◆ **Exercise**
Only lines holding the word "kept" are needed; copy each of them from the material.

● ● ● ●

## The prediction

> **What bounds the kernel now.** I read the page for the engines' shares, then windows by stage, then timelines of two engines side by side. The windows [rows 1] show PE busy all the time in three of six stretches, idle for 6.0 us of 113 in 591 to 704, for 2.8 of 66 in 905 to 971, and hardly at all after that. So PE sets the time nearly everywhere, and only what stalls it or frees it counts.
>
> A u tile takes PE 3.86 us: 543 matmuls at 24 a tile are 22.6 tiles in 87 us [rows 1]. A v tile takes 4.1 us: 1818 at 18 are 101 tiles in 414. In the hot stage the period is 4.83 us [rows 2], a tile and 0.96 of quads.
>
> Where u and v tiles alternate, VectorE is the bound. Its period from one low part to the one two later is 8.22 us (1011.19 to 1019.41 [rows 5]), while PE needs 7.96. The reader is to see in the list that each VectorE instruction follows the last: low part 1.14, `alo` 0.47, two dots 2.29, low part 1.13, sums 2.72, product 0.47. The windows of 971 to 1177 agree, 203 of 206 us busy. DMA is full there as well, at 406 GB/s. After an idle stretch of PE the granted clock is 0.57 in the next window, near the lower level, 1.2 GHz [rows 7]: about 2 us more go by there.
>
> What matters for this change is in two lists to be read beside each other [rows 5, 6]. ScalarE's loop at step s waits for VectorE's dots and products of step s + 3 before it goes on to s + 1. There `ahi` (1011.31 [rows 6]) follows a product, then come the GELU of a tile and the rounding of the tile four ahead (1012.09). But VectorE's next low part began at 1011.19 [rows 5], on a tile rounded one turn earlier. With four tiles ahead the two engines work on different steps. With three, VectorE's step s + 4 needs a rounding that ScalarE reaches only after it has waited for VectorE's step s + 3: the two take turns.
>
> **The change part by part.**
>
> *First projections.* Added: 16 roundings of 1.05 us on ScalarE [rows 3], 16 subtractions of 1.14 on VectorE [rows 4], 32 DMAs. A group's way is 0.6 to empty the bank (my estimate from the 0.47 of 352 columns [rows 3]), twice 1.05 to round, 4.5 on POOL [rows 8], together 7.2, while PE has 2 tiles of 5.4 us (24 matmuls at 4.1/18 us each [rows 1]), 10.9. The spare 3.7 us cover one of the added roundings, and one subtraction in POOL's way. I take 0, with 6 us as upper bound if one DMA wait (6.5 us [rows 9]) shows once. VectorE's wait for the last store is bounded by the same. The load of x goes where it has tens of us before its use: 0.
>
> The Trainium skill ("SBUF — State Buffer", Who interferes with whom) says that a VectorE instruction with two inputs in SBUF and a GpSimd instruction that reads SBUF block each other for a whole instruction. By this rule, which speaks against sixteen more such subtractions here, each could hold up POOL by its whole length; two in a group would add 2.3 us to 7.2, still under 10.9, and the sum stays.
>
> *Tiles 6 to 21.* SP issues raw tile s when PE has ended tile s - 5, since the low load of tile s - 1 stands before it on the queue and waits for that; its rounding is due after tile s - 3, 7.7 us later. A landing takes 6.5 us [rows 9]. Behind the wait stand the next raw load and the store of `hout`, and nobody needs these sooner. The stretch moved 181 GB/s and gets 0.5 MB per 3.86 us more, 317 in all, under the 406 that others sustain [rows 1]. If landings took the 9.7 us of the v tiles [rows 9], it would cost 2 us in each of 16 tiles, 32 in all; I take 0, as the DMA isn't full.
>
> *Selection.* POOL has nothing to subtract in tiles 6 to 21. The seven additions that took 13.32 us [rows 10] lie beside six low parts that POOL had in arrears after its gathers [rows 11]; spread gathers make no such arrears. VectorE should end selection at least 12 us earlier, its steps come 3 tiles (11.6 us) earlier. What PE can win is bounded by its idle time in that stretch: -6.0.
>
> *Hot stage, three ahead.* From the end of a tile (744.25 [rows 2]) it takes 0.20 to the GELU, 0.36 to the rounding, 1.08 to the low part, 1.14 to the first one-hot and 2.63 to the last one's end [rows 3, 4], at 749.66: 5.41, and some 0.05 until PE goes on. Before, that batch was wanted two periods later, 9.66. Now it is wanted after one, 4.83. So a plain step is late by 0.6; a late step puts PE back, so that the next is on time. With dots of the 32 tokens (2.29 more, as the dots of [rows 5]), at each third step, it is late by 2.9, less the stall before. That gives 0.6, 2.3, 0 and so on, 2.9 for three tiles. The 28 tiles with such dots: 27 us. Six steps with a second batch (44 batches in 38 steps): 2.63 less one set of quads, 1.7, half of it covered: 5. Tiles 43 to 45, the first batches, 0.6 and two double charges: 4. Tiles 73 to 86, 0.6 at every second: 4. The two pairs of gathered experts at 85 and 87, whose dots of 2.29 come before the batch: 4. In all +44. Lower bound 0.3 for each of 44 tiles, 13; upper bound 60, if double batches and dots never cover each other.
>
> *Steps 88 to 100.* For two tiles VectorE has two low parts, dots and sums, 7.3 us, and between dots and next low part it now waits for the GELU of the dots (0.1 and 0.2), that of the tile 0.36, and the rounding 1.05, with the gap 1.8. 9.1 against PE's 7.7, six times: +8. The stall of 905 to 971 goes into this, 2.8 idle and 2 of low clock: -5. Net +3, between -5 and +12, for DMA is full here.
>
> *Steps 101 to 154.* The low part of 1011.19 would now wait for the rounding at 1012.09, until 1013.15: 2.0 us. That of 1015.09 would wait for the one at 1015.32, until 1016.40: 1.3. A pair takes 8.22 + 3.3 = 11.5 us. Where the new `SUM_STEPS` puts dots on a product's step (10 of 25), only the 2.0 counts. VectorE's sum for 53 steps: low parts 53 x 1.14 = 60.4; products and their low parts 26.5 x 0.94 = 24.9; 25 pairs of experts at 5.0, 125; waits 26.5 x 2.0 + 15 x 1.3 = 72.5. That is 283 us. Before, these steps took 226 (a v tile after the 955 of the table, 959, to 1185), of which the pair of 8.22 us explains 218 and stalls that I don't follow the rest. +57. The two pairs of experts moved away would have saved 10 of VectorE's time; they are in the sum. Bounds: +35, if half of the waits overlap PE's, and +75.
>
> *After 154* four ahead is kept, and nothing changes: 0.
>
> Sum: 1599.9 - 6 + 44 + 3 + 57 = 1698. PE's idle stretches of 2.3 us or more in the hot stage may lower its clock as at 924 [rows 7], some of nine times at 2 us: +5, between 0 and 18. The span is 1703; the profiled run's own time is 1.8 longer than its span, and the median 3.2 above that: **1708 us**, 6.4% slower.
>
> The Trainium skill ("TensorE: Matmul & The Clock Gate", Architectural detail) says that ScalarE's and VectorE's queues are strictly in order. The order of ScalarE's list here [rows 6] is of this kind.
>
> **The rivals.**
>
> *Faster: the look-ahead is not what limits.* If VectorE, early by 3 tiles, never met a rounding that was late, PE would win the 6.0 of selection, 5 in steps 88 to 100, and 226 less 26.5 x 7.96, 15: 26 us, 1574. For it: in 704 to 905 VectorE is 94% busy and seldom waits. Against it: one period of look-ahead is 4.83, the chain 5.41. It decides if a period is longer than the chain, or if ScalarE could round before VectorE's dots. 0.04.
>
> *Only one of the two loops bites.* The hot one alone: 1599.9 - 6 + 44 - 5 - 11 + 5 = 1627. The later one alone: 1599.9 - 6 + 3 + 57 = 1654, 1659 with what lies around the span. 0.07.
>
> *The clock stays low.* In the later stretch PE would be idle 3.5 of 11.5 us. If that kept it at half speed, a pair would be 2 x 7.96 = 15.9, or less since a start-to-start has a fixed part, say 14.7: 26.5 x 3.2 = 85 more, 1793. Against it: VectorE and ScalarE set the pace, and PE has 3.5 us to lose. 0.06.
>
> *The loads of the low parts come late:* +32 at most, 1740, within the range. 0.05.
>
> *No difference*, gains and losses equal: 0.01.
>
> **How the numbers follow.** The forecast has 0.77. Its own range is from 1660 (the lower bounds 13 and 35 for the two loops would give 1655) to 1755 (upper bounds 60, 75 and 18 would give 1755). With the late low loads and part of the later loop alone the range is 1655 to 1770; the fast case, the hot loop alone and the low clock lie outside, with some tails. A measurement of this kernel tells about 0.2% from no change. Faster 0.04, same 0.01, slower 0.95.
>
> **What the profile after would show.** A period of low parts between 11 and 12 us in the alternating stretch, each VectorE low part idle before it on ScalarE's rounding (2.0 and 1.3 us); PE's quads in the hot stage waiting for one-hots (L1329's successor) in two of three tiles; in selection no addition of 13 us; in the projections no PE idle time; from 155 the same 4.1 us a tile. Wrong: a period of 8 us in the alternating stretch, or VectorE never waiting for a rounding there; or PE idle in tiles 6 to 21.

● ● ● ●

◆ **Response for this exercise**
> *After 154* four ahead is kept, and nothing changes: 0.
> *The clock stays low.* In the later stretch PE would be idle 3.5 of 11.5 us. If that kept it at half speed, a pair would be 2 x 7.96 = 15.9, or less since a start-to-start has a fixed part, say 14.7: 26.5 x 3.2 = 85 more, 1793. Against it: VectorE and ScalarE set the pace, and PE has 3.5 us to lose. 0.06.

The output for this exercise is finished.